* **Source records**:
* * * * * * *
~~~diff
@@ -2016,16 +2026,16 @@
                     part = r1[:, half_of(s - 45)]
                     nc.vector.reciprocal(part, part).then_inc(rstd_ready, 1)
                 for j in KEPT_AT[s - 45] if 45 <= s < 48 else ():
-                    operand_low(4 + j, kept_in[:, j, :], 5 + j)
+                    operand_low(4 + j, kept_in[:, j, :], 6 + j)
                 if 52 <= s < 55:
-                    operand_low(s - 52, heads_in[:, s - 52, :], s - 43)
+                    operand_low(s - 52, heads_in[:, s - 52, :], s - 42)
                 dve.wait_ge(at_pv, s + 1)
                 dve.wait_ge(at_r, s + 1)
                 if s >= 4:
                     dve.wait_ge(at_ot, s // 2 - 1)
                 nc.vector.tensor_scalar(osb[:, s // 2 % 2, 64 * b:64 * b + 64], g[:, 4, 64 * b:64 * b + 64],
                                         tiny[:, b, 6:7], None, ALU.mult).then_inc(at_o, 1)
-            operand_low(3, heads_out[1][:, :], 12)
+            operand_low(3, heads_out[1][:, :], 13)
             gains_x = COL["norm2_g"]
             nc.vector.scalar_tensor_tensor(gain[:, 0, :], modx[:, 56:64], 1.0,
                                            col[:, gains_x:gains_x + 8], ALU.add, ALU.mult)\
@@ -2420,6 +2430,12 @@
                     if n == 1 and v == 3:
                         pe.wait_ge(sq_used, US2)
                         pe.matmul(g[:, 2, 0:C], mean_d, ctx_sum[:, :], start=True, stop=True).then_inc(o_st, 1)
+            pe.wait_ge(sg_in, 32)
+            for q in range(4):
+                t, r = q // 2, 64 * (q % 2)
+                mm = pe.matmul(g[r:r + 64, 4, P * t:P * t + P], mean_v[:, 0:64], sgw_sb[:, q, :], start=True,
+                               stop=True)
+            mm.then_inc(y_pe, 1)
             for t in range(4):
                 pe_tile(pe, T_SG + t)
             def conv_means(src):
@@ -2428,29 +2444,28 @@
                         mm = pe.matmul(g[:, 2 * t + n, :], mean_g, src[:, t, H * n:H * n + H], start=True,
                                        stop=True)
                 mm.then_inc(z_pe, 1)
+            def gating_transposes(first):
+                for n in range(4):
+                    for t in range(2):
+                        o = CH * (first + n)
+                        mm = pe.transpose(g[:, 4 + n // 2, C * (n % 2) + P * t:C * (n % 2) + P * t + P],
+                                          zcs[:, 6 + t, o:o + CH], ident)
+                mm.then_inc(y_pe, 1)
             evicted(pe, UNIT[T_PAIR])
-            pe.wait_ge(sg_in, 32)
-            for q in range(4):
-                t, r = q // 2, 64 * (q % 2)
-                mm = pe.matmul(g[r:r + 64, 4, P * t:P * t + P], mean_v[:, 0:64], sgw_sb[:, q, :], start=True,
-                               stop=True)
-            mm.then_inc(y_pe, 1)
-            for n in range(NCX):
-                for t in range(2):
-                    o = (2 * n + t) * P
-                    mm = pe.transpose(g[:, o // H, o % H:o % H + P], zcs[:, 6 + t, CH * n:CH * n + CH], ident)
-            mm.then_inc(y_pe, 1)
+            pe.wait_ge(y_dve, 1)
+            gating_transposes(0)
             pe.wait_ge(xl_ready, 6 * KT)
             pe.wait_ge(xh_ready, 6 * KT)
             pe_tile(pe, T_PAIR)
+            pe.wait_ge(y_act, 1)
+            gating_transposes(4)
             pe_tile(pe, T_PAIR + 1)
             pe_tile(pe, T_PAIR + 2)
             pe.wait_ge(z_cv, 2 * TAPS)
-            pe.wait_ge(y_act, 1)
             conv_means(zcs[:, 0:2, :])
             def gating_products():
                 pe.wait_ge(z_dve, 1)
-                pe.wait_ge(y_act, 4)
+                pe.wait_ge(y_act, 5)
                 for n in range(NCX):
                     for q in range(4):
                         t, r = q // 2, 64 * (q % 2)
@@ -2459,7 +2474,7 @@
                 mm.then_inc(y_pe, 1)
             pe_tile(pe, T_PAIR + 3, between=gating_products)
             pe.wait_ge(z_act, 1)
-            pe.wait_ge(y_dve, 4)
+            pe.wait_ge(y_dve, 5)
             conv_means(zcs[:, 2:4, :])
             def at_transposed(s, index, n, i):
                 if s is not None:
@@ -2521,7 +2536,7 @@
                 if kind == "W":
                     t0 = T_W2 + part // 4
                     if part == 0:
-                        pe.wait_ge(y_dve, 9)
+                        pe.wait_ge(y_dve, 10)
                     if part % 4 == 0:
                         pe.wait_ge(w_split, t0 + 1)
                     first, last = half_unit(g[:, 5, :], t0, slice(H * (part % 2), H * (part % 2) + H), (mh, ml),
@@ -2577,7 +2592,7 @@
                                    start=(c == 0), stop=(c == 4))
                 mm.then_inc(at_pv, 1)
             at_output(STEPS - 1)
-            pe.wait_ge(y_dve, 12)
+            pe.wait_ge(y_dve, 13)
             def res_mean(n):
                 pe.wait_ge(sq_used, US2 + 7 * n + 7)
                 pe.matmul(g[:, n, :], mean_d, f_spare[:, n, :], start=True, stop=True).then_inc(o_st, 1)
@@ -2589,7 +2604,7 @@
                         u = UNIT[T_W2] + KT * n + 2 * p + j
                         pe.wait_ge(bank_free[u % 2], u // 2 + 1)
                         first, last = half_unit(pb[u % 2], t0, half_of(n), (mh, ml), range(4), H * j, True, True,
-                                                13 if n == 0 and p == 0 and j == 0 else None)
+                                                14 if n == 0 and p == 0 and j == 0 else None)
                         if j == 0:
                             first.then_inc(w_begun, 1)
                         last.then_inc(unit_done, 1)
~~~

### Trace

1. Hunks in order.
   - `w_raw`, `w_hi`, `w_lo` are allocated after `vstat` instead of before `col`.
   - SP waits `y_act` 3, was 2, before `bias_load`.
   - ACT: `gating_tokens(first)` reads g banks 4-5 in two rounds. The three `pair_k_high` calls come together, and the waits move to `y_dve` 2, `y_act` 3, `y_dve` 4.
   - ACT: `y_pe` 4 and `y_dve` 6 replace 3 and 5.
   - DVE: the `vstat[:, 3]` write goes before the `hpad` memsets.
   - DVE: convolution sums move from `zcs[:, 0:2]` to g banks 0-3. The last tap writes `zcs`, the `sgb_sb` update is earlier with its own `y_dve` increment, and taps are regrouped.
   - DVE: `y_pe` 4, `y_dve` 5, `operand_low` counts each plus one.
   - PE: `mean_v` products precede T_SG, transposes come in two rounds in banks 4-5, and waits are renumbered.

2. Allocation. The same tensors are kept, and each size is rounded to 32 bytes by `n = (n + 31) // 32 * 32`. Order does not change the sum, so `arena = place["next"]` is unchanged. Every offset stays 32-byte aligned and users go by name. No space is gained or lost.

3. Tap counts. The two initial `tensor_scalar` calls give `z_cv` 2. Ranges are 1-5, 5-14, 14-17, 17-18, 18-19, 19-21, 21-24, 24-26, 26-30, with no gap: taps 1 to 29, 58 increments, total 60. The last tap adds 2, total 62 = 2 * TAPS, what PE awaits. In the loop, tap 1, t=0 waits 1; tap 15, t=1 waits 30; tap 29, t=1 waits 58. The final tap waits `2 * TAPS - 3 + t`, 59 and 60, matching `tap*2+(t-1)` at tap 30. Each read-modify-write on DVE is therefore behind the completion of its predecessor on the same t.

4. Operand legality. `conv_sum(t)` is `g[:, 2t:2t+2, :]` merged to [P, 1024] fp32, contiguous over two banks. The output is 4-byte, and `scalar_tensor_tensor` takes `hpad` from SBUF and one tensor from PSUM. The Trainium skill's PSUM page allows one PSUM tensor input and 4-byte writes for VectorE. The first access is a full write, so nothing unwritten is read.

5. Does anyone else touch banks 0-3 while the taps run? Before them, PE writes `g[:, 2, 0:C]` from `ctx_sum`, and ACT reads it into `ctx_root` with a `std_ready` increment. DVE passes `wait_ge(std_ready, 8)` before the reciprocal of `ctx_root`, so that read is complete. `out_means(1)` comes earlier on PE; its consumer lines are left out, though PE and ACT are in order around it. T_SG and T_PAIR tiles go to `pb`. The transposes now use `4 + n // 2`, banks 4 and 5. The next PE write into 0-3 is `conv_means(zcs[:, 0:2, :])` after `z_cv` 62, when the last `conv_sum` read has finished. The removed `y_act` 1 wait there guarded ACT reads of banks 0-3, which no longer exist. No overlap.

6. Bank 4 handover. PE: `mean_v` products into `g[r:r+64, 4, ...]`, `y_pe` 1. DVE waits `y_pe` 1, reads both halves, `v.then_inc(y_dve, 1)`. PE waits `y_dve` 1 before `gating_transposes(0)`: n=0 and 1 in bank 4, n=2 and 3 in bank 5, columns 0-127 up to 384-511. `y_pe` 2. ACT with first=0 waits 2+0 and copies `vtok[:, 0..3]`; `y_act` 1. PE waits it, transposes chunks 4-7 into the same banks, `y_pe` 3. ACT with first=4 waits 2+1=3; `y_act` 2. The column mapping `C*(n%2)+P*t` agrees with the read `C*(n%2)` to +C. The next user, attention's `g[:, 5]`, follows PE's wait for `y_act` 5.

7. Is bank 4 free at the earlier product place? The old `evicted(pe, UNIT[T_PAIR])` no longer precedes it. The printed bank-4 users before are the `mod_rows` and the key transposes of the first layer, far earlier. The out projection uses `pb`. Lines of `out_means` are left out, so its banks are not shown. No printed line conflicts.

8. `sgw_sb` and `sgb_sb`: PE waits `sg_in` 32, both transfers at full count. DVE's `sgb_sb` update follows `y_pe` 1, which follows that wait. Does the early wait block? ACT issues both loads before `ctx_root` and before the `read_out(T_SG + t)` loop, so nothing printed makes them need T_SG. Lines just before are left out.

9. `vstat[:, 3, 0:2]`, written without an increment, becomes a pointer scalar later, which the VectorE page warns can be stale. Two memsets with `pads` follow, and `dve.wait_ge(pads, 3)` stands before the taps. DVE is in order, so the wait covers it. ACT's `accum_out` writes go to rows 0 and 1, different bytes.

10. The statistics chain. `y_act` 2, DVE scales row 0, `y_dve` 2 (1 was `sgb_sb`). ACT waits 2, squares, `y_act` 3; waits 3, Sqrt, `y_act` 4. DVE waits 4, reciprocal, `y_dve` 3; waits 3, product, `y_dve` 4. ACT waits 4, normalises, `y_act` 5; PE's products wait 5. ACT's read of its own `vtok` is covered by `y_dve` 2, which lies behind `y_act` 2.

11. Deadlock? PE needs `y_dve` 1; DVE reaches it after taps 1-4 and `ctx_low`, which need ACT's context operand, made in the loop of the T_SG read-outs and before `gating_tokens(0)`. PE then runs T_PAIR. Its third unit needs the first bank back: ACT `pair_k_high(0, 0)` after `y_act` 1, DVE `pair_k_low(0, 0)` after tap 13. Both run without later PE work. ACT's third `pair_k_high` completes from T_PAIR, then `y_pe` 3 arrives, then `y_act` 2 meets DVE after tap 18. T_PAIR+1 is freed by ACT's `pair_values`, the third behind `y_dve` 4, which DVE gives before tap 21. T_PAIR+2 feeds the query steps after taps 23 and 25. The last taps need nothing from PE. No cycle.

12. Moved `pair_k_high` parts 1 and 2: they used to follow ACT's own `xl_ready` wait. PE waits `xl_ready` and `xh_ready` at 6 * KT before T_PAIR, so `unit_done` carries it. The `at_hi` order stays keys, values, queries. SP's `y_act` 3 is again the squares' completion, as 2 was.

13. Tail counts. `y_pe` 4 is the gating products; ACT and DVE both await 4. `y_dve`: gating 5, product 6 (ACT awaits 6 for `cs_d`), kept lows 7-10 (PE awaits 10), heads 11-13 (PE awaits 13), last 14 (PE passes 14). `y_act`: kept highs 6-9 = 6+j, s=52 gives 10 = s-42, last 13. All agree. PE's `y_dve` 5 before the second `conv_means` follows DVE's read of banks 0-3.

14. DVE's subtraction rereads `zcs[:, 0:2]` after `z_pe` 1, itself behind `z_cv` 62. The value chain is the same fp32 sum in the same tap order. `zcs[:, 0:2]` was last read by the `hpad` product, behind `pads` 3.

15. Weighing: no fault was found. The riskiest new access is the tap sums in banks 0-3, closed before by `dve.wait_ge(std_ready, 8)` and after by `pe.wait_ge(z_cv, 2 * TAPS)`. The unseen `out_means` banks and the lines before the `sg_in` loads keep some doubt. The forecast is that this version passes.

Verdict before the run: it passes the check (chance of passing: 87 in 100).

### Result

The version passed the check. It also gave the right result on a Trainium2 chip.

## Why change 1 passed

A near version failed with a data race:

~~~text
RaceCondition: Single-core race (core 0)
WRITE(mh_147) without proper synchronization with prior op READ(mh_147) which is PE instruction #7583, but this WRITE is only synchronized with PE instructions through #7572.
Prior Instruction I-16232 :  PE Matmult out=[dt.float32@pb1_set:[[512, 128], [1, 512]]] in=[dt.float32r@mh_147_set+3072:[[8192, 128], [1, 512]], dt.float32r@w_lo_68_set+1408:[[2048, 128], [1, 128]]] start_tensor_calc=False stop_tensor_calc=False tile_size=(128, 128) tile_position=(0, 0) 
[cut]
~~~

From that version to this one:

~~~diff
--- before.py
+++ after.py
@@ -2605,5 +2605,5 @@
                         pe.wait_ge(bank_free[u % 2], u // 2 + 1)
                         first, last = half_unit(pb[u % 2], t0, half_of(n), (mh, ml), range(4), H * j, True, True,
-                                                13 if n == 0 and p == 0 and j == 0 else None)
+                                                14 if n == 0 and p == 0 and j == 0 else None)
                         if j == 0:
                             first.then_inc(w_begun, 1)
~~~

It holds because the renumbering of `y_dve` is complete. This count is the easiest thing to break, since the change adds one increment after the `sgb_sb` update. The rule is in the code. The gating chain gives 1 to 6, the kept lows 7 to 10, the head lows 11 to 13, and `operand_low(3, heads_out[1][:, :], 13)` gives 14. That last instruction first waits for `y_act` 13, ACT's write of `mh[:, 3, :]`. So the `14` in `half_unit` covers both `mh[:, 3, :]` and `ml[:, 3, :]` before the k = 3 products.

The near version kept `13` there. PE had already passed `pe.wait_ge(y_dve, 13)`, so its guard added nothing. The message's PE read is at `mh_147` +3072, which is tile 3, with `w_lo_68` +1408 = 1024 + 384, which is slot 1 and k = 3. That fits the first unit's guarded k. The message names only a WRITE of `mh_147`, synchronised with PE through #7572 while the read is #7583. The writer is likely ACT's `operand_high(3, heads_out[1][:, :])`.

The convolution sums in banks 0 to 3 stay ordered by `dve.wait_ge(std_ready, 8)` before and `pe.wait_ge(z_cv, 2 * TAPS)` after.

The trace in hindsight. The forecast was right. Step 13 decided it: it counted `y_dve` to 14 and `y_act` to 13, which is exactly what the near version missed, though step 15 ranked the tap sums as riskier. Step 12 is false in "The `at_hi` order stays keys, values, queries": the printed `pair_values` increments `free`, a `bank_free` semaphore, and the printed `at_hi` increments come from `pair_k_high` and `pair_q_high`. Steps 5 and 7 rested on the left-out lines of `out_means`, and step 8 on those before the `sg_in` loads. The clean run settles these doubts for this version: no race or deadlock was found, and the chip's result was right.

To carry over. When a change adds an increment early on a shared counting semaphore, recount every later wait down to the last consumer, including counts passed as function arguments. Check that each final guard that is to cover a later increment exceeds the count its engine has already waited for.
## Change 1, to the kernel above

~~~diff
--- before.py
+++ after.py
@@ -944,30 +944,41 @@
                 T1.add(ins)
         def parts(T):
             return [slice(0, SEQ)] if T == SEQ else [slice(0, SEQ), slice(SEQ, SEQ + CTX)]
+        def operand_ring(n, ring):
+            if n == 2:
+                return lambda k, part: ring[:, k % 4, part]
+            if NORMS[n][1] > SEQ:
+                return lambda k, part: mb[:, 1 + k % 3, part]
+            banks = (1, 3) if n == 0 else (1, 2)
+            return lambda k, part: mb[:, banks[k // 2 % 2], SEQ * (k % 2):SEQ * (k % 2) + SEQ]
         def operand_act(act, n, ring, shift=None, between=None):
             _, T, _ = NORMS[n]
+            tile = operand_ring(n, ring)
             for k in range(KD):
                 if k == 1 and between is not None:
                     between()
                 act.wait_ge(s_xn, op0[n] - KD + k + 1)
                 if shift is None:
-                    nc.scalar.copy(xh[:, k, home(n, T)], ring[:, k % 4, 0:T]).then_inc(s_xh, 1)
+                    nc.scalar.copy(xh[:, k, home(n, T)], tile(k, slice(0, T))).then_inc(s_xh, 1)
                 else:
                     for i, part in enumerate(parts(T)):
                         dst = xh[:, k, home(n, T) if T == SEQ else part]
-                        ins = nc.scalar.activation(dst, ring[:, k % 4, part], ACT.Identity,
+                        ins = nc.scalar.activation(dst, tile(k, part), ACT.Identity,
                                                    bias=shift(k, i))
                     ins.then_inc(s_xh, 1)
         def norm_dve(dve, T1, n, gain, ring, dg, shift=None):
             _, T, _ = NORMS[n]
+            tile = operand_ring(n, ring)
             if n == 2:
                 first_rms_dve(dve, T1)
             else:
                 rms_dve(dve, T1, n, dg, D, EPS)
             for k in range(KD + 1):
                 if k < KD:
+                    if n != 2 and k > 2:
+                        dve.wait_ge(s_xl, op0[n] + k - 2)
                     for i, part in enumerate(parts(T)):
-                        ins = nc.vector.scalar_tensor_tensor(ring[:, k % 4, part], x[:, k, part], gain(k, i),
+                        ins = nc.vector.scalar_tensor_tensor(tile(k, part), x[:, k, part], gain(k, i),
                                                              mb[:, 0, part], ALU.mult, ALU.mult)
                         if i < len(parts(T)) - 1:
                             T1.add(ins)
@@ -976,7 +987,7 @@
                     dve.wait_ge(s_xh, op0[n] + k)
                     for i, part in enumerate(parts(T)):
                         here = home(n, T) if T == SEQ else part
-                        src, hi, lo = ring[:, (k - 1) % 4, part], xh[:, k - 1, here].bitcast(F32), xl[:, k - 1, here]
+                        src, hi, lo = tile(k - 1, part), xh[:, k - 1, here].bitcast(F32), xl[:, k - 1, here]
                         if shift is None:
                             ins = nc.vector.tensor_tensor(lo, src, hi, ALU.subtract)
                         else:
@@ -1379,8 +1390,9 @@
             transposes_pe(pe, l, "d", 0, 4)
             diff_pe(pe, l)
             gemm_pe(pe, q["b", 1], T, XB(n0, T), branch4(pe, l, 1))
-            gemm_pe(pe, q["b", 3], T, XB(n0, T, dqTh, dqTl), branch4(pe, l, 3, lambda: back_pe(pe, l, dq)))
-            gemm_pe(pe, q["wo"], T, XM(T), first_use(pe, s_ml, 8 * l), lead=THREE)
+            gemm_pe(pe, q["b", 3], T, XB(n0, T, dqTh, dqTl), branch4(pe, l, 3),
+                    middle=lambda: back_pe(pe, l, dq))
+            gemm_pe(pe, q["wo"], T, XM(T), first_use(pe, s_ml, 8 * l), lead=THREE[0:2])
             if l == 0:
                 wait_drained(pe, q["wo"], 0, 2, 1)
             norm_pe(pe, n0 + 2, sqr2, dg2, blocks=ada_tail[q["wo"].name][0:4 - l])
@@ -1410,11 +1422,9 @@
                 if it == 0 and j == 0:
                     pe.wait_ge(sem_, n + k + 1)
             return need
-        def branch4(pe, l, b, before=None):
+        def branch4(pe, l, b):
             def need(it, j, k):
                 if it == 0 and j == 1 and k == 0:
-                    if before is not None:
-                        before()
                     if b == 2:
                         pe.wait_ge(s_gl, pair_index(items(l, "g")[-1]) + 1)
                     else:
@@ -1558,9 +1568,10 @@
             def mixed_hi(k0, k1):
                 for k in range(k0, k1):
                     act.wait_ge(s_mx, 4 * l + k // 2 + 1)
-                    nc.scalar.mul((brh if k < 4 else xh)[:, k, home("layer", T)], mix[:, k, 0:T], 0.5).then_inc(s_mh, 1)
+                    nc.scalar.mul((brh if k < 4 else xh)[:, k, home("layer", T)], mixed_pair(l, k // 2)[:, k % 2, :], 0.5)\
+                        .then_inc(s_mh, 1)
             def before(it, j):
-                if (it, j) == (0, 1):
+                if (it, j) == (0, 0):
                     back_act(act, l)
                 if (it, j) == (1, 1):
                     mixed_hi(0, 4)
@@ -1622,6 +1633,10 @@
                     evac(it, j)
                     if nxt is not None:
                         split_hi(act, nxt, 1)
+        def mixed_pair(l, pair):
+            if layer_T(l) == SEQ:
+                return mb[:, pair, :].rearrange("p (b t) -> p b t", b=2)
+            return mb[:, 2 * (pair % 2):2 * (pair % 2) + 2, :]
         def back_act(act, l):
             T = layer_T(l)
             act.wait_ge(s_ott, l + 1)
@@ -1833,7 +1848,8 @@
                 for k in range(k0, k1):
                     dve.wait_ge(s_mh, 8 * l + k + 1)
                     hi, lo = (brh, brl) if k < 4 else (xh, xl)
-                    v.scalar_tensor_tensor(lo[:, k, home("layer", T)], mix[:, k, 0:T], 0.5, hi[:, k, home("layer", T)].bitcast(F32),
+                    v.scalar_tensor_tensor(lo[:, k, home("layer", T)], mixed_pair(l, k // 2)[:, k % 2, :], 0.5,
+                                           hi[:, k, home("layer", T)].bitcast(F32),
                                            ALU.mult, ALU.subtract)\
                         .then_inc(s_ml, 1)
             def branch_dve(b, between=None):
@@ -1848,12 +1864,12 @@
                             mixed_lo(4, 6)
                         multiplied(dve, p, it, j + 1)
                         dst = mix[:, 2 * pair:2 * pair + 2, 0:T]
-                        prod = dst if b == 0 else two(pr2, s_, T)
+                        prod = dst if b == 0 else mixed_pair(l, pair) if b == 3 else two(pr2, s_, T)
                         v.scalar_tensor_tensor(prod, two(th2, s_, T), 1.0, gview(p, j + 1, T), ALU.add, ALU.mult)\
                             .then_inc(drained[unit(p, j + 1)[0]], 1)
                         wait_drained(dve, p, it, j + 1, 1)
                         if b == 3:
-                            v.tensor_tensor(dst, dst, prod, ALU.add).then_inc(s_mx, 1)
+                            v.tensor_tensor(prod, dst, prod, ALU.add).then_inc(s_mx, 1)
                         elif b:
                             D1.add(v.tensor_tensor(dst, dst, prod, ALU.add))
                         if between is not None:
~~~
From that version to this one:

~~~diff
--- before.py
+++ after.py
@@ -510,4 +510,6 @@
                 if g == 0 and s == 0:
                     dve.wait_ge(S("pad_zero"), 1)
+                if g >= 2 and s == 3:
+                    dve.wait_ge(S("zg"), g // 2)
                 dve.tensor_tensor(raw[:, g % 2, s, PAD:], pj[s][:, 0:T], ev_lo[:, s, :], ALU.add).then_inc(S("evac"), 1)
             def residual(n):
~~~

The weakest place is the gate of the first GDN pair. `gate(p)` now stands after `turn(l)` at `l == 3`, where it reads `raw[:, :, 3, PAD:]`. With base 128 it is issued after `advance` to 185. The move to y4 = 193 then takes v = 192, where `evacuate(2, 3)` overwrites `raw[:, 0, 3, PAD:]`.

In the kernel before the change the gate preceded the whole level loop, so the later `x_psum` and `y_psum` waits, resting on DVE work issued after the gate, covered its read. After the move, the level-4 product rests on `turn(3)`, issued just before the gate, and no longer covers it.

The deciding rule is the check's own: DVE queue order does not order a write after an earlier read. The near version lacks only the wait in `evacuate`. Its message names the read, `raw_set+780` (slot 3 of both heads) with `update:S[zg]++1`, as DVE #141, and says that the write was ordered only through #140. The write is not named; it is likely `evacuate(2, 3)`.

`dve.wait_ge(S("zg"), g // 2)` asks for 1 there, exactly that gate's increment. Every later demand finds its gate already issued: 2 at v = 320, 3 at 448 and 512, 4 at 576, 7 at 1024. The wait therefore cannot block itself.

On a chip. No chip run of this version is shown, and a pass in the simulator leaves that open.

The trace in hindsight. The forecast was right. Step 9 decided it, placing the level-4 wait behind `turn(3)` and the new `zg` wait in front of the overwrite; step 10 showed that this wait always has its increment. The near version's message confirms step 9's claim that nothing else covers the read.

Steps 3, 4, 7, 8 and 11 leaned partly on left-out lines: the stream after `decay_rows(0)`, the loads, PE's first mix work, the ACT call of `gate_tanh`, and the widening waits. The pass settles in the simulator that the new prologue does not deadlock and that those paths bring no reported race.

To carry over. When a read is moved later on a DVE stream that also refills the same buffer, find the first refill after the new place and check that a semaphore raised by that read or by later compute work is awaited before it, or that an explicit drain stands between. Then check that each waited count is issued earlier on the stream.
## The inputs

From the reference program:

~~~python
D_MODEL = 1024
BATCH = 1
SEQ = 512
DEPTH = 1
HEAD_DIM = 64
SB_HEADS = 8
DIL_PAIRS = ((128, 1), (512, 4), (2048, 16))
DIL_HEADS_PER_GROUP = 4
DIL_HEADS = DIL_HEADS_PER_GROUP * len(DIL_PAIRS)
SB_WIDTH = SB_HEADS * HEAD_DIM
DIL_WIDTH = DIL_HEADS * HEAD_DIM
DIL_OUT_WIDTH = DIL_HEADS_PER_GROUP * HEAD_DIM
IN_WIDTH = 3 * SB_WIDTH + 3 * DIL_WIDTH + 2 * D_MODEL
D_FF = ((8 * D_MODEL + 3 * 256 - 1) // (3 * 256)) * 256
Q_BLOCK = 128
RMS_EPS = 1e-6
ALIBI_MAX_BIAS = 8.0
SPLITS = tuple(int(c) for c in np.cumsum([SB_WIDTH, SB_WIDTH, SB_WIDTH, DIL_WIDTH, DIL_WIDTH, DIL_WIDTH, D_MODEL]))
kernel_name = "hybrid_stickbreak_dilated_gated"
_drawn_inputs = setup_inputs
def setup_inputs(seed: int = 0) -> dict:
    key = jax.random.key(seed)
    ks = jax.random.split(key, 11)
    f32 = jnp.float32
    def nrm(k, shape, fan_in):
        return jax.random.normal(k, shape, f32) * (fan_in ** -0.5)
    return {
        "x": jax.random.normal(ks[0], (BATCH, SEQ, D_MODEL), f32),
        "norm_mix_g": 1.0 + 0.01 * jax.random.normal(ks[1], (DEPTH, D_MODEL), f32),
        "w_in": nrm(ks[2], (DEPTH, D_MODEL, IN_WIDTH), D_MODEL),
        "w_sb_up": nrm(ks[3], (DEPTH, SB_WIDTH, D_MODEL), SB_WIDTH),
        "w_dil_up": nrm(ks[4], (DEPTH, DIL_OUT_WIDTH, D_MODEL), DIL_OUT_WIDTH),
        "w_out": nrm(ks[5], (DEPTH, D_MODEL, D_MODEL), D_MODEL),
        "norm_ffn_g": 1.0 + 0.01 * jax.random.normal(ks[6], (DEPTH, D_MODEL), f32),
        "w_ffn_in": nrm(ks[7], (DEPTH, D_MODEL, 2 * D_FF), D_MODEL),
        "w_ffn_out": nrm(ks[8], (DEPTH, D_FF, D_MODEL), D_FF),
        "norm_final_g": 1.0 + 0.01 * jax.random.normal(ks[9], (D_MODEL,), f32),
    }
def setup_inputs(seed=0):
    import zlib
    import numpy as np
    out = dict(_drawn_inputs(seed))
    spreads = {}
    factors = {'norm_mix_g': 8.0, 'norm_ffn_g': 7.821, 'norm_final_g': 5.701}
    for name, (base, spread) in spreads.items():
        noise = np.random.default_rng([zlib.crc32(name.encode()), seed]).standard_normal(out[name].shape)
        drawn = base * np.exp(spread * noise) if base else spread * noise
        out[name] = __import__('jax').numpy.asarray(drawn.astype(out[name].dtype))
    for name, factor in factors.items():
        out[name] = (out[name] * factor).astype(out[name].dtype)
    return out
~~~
* * * * * * *
Starting at the line above that holds "write goes before" and ending at the line that holds "- DVE: convolution", transcribe each line exactly and include no other lines.

   - DVE: the `vstat[:, 3]` write goes before the `hpad` memsets.
   - DVE: convolution sums move from `zcs[:, 0:2]` to g banks 0-3. The last tap writes `zcs`, the `sgb_sb` update is earlier with its own `y_dve` increment, and taps are regrouped.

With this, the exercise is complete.